### Task item
Tally up the lines below that carry the word "from", answering with the figure alone.

### Given data
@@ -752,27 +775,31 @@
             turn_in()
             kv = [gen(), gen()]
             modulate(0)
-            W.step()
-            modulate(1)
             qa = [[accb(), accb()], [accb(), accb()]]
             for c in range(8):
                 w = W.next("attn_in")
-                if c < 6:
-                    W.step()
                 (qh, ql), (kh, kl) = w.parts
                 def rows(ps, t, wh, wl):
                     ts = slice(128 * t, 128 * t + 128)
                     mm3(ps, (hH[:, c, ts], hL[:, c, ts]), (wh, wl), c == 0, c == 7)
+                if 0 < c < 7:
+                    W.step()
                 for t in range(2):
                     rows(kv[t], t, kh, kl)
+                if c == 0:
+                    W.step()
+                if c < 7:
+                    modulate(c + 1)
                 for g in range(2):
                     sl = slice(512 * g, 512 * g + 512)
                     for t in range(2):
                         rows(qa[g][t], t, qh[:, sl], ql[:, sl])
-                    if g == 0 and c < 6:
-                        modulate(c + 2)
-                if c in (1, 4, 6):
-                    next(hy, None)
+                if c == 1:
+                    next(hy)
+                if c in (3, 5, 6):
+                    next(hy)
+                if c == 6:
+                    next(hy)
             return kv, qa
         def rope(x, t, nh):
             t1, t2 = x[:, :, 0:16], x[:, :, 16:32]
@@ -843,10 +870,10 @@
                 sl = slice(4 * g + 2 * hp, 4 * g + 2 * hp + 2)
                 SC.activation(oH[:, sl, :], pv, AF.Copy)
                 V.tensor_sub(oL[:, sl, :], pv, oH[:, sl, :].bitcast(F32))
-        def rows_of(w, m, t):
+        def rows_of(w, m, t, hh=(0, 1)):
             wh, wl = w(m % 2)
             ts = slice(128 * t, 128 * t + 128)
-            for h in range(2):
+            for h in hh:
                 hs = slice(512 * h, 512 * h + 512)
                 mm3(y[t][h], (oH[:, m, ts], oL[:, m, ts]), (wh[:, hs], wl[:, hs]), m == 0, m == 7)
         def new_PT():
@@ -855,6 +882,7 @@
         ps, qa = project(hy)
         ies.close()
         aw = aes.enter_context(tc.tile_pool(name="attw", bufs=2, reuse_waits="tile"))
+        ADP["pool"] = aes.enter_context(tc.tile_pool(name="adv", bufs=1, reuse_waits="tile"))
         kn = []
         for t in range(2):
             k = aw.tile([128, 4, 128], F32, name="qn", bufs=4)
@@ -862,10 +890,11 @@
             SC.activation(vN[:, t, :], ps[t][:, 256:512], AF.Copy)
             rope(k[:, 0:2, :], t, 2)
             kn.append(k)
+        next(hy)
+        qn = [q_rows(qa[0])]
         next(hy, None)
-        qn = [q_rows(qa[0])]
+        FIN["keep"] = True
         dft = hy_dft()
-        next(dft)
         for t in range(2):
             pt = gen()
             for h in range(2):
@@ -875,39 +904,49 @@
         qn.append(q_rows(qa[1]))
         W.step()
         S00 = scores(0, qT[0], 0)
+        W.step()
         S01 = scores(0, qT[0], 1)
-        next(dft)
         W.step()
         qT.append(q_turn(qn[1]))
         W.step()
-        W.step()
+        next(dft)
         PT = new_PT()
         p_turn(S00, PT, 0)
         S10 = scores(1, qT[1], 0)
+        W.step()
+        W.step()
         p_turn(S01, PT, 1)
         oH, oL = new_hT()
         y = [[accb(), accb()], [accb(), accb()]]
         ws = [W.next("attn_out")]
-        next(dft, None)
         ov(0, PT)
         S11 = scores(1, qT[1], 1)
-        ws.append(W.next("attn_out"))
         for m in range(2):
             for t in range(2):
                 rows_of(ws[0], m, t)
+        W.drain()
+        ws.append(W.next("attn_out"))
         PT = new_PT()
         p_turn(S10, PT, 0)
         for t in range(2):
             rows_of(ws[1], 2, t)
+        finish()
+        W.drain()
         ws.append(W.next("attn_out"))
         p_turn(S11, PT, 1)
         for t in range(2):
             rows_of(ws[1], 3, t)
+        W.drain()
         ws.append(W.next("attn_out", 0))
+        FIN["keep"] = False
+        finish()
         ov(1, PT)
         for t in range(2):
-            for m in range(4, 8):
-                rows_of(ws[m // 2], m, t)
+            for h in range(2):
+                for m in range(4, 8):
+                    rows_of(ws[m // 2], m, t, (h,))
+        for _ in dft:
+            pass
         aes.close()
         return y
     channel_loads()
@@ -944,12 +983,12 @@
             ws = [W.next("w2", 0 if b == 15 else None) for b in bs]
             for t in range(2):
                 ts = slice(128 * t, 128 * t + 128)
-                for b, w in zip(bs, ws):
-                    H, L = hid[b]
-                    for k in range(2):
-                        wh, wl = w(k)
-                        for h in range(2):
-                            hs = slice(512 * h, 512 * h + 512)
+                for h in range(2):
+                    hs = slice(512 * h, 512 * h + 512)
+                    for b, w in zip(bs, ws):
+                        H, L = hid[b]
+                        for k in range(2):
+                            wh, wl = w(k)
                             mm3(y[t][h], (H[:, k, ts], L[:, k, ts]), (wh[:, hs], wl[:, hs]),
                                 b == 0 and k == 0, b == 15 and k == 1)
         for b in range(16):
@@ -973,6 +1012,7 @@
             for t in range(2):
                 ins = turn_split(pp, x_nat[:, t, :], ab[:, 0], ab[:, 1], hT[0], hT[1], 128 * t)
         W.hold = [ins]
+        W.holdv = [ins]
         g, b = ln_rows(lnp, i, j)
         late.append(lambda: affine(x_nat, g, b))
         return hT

...

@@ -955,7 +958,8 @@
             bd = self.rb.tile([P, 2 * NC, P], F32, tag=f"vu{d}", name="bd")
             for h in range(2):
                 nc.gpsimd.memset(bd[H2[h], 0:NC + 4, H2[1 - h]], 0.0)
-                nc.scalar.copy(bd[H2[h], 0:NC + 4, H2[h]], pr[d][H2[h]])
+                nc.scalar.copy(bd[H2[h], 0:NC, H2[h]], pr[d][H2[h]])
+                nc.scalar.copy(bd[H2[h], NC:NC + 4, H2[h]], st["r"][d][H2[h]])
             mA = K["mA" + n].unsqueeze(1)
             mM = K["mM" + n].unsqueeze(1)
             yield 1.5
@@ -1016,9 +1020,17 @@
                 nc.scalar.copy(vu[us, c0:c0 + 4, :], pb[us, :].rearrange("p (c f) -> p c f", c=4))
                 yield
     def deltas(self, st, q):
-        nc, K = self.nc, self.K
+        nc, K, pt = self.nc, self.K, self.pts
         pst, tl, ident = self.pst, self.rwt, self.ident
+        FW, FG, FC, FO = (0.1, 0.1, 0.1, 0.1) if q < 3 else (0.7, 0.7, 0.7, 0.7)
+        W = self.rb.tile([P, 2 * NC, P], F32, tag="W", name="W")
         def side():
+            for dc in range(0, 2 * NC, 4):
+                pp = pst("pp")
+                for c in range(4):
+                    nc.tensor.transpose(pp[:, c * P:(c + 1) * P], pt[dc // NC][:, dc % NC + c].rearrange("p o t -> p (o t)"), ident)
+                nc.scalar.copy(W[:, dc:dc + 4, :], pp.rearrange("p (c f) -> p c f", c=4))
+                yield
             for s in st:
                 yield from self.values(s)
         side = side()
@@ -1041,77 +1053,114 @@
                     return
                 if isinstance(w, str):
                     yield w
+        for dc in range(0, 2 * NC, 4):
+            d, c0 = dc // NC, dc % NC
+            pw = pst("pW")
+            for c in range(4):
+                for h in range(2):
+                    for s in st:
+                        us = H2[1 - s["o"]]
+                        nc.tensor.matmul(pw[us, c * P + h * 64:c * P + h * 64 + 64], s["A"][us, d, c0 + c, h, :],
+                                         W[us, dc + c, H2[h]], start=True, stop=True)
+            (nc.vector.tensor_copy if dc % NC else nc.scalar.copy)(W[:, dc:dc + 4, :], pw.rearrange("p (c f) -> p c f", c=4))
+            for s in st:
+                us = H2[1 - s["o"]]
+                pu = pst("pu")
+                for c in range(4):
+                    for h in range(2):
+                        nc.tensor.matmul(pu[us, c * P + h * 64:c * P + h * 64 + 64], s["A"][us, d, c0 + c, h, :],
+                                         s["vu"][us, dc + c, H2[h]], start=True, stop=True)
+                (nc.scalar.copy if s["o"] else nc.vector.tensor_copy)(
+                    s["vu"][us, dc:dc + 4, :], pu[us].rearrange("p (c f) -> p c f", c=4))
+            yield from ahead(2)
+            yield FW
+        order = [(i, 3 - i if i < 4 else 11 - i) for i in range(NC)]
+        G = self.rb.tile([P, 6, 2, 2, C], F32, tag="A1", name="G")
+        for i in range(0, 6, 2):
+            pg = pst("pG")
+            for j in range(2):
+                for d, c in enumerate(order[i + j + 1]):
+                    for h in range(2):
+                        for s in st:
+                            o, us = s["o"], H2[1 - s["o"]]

### Worked solution
2